WHAT TO WORK ON:
After locating the line with "hs = h_fwd + h_bwd" in the data that follows, return it and every later line exactly, up to and including the line with "p = jnp.exp(s - m)".

DATA EXCERPTS:

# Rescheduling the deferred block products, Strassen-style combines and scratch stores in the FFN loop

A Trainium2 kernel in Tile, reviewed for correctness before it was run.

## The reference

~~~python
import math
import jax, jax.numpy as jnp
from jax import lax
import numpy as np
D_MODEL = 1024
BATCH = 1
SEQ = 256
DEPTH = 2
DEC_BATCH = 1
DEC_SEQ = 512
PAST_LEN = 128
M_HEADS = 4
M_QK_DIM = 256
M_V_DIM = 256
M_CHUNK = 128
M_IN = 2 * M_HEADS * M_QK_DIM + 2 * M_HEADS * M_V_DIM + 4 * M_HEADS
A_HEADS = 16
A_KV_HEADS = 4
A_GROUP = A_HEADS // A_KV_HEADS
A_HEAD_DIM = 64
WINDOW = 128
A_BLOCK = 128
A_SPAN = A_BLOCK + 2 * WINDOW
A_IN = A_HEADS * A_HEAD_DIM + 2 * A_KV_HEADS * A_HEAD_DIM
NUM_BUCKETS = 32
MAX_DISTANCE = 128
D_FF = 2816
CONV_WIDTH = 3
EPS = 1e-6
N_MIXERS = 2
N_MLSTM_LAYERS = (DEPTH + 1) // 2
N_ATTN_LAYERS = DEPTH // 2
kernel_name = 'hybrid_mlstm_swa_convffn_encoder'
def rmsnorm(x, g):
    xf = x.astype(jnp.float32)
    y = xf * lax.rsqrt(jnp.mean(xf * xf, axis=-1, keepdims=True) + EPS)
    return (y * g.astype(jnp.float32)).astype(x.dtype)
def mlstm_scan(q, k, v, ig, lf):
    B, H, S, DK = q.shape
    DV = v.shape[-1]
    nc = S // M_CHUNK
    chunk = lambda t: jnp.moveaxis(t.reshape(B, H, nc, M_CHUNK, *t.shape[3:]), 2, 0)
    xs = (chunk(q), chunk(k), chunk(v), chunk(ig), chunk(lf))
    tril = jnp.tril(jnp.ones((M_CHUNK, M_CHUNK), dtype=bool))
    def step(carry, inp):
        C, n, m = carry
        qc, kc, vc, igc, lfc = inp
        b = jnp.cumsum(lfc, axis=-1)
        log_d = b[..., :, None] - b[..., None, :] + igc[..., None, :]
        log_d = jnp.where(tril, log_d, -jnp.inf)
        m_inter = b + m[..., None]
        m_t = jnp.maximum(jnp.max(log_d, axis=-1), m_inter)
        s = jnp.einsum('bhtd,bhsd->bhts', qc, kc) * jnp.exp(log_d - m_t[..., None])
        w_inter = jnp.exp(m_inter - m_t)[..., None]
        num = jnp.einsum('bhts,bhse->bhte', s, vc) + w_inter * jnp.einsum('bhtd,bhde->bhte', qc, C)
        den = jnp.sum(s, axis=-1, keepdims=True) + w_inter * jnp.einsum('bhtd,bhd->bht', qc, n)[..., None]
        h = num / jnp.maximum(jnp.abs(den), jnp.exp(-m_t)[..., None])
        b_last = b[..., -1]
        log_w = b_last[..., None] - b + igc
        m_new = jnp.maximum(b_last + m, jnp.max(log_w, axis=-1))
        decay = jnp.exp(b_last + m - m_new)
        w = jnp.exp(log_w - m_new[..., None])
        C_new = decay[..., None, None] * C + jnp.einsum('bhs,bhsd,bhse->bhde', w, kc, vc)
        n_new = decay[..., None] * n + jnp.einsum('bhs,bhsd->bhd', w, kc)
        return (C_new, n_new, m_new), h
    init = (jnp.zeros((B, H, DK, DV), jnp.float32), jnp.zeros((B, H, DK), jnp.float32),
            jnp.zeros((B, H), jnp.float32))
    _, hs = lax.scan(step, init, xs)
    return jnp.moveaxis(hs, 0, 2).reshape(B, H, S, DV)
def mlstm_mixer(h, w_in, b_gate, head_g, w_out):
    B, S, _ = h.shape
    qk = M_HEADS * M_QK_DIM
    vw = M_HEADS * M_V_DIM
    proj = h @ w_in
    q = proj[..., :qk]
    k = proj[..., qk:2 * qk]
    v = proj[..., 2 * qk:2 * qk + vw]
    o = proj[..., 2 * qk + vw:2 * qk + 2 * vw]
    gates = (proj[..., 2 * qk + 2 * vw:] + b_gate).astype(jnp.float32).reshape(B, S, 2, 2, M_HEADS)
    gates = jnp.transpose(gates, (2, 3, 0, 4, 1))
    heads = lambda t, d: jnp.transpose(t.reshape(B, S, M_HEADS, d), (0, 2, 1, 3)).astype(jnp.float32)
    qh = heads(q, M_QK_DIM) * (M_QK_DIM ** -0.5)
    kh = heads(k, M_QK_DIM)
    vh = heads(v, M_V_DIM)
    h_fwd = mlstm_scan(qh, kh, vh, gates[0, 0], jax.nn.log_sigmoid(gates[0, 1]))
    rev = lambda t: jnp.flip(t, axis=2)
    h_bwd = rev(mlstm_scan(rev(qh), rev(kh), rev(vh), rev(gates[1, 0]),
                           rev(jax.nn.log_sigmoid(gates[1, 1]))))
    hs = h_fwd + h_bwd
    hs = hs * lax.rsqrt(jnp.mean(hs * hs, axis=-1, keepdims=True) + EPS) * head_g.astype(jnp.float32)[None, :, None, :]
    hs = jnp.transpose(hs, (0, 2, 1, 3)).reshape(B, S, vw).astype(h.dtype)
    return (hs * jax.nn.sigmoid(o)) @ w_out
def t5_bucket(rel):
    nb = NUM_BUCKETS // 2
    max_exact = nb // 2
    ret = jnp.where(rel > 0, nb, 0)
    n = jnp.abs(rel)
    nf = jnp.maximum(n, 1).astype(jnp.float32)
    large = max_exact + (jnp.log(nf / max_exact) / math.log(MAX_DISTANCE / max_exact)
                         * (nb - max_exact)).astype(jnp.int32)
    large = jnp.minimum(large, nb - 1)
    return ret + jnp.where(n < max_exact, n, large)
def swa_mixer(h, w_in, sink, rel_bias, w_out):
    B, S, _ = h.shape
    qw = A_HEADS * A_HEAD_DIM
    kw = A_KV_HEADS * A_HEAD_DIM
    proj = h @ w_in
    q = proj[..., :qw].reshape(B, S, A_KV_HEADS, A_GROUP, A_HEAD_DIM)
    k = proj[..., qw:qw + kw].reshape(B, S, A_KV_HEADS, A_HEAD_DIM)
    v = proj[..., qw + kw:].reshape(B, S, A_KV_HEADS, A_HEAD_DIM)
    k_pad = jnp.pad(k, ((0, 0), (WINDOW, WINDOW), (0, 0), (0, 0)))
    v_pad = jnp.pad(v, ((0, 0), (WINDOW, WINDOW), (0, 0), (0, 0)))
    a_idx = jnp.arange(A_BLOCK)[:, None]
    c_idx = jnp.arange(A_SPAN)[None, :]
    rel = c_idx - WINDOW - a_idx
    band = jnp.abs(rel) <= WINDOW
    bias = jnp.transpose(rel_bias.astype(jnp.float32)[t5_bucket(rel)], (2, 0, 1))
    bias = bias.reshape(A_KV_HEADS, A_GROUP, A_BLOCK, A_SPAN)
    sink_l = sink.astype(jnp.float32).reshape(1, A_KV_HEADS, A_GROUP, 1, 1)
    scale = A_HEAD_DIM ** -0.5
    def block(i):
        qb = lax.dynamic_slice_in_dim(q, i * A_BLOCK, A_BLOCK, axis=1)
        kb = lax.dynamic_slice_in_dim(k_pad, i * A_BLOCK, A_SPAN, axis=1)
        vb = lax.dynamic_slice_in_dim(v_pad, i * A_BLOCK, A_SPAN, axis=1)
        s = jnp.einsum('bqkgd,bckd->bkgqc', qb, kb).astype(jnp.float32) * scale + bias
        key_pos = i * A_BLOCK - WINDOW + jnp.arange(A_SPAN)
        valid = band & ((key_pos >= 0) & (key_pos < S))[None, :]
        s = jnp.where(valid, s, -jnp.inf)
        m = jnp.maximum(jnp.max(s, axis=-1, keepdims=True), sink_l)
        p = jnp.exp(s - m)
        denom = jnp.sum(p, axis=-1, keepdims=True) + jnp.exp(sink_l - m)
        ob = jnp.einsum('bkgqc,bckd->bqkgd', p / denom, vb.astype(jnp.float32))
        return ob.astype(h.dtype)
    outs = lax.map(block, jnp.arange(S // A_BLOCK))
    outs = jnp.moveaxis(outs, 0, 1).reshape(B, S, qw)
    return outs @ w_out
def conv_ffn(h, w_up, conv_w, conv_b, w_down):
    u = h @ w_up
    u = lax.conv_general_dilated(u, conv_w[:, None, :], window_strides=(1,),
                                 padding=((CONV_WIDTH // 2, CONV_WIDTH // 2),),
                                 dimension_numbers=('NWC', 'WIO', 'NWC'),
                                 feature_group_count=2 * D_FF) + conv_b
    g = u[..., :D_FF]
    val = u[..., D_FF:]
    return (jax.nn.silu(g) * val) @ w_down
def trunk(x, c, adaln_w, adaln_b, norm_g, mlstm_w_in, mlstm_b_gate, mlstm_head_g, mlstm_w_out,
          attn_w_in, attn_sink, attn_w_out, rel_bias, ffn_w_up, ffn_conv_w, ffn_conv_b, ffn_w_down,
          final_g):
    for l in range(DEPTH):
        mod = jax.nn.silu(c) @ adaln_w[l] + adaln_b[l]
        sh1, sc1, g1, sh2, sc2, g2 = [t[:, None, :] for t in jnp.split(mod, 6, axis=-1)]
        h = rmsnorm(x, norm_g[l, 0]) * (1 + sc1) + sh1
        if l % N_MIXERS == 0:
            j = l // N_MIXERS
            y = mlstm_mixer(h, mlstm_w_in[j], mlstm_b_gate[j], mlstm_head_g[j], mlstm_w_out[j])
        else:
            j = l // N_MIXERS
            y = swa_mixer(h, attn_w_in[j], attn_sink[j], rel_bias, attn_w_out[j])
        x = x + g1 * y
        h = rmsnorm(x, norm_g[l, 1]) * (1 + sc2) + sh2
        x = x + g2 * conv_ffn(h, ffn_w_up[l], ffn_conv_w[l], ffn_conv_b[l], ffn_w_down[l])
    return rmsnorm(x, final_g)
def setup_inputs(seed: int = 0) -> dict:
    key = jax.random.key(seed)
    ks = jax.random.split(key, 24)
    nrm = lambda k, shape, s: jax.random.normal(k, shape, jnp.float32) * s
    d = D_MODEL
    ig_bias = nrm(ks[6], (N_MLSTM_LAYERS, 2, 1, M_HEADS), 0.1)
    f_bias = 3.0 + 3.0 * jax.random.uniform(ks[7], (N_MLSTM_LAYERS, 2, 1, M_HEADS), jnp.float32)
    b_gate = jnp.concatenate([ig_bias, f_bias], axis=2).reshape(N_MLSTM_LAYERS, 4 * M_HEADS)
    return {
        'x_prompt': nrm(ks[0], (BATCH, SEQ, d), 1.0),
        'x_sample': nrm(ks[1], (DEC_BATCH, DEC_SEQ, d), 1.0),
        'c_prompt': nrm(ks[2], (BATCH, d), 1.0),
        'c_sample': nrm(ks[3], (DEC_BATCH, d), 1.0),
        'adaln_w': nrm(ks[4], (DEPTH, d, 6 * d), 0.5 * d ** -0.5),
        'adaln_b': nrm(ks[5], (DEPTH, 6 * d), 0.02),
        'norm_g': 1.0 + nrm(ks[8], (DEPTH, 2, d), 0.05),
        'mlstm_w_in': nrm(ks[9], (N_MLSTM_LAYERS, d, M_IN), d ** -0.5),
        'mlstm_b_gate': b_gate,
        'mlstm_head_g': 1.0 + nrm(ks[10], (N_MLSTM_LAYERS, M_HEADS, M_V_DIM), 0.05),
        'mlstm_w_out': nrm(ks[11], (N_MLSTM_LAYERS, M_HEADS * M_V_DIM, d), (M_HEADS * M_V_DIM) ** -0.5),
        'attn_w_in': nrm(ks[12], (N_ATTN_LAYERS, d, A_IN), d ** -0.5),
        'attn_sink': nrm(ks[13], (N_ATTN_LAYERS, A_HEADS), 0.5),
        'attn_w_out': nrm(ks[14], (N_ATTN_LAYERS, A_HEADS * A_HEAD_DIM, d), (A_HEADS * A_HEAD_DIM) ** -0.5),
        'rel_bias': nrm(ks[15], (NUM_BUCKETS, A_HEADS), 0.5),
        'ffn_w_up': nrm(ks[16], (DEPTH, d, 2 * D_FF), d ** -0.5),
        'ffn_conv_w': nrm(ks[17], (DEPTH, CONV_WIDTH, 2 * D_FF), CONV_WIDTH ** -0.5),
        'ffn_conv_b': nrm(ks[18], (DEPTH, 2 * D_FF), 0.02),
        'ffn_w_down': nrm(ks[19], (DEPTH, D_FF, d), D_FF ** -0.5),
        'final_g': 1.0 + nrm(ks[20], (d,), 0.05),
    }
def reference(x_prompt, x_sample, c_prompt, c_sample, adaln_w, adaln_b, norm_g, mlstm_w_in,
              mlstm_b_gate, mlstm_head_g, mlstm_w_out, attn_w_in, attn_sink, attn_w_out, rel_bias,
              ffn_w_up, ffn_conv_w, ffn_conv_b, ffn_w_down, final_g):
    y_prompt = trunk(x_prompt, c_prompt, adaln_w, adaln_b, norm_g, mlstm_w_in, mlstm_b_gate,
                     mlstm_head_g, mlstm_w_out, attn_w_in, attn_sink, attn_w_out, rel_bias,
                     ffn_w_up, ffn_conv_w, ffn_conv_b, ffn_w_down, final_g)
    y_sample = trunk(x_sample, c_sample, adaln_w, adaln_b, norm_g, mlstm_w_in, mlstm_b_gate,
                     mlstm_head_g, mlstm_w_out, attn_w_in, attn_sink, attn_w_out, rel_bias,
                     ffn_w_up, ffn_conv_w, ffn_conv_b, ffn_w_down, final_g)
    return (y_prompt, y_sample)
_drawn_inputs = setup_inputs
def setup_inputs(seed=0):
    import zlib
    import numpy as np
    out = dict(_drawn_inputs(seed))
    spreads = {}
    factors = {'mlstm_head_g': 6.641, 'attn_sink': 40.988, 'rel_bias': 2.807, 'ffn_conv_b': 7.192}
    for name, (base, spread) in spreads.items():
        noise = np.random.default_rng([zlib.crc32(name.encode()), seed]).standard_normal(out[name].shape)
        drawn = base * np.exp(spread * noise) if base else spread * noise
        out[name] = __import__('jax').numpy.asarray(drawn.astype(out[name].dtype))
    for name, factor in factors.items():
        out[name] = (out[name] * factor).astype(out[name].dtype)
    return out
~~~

TASK RESPONSE:
    hs = h_fwd + h_bwd
    hs = hs * lax.rsqrt(jnp.mean(hs * hs, axis=-1, keepdims=True) + EPS) * head_g.astype(jnp.float32)[None, :, None, :]
    hs = jnp.transpose(hs, (0, 2, 1, 3)).reshape(B, S, vw).astype(h.dtype)
    return (hs * jax.nn.sigmoid(o)) @ w_out
def t5_bucket(rel):
    nb = NUM_BUCKETS // 2
    max_exact = nb // 2
    ret = jnp.where(rel > 0, nb, 0)
    n = jnp.abs(rel)
    nf = jnp.maximum(n, 1).astype(jnp.float32)
    large = max_exact + (jnp.log(nf / max_exact) / math.log(MAX_DISTANCE / max_exact)
                         * (nb - max_exact)).astype(jnp.int32)
    large = jnp.minimum(large, nb - 1)
    return ret + jnp.where(n < max_exact, n, large)
def swa_mixer(h, w_in, sink, rel_bias, w_out):
    B, S, _ = h.shape
    qw = A_HEADS * A_HEAD_DIM
    kw = A_KV_HEADS * A_HEAD_DIM
    proj = h @ w_in
    q = proj[..., :qw].reshape(B, S, A_KV_HEADS, A_GROUP, A_HEAD_DIM)
    k = proj[..., qw:qw + kw].reshape(B, S, A_KV_HEADS, A_HEAD_DIM)
    v = proj[..., qw + kw:].reshape(B, S, A_KV_HEADS, A_HEAD_DIM)
    k_pad = jnp.pad(k, ((0, 0), (WINDOW, WINDOW), (0, 0), (0, 0)))
    v_pad = jnp.pad(v, ((0, 0), (WINDOW, WINDOW), (0, 0), (0, 0)))
    a_idx = jnp.arange(A_BLOCK)[:, None]
    c_idx = jnp.arange(A_SPAN)[None, :]
    rel = c_idx - WINDOW - a_idx
    band = jnp.abs(rel) <= WINDOW
    bias = jnp.transpose(rel_bias.astype(jnp.float32)[t5_bucket(rel)], (2, 0, 1))
    bias = bias.reshape(A_KV_HEADS, A_GROUP, A_BLOCK, A_SPAN)
    sink_l = sink.astype(jnp.float32).reshape(1, A_KV_HEADS, A_GROUP, 1, 1)
    scale = A_HEAD_DIM ** -0.5
    def block(i):
        qb = lax.dynamic_slice_in_dim(q, i * A_BLOCK, A_BLOCK, axis=1)
        kb = lax.dynamic_slice_in_dim(k_pad, i * A_BLOCK, A_SPAN, axis=1)
        vb = lax.dynamic_slice_in_dim(v_pad, i * A_BLOCK, A_SPAN, axis=1)
        s = jnp.einsum('bqkgd,bckd->bkgqc', qb, kb).astype(jnp.float32) * scale + bias
        key_pos = i * A_BLOCK - WINDOW + jnp.arange(A_SPAN)
        valid = band & ((key_pos >= 0) & (key_pos < S))[None, :]
        s = jnp.where(valid, s, -jnp.inf)
        m = jnp.maximum(jnp.max(s, axis=-1, keepdims=True), sink_l)
        p = jnp.exp(s - m)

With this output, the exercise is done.